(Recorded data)
# # #

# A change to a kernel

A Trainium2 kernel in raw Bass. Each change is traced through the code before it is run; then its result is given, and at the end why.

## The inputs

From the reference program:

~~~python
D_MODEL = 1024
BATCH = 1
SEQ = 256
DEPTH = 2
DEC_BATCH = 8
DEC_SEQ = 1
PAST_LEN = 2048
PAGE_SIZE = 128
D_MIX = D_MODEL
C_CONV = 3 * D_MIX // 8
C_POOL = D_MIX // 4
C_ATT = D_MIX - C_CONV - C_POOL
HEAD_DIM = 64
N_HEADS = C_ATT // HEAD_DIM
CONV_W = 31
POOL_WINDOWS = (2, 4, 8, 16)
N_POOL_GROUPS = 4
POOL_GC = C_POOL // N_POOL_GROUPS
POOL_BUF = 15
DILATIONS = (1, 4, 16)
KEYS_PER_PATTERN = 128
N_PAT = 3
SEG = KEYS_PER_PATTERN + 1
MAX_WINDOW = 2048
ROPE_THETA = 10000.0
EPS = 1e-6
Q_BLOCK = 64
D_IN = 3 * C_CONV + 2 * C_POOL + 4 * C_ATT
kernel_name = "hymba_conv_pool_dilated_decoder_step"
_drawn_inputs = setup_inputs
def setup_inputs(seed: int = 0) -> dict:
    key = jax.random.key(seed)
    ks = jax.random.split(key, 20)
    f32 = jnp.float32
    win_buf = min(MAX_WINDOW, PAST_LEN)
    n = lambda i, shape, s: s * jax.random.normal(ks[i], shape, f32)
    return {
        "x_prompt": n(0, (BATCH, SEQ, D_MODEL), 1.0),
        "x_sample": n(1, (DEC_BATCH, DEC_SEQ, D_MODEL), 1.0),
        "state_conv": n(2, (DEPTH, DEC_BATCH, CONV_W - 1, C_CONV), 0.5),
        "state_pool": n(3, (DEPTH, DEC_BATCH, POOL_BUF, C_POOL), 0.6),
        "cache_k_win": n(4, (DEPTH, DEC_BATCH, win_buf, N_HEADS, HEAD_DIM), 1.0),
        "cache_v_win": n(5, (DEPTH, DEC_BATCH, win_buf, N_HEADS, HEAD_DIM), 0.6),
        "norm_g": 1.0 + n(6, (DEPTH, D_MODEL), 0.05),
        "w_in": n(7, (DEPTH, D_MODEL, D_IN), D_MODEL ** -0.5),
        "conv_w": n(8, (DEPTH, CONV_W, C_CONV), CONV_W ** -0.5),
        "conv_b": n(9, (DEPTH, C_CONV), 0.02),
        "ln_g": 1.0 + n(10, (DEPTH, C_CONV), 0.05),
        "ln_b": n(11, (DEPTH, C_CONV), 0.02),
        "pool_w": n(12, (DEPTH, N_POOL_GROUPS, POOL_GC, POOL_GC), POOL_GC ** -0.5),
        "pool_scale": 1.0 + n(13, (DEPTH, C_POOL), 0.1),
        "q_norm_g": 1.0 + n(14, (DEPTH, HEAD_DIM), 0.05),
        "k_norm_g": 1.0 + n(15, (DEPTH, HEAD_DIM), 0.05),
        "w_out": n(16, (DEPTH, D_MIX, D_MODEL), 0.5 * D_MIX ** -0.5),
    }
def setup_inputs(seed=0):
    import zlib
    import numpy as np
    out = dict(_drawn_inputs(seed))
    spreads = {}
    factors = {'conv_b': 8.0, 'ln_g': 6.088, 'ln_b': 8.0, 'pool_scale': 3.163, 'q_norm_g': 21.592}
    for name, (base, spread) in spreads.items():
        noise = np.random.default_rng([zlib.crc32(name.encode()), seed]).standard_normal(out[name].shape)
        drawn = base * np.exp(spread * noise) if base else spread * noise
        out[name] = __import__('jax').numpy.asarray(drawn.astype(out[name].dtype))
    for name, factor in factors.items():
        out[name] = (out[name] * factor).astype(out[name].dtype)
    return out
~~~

# # #

## Exercise directions
Wherever a line above contains the string "change", copy that line.

## Output below
# A change to a kernel
A Trainium2 kernel in raw Bass. Each change is traced through the code before it is run; then its result is given, and at the end why.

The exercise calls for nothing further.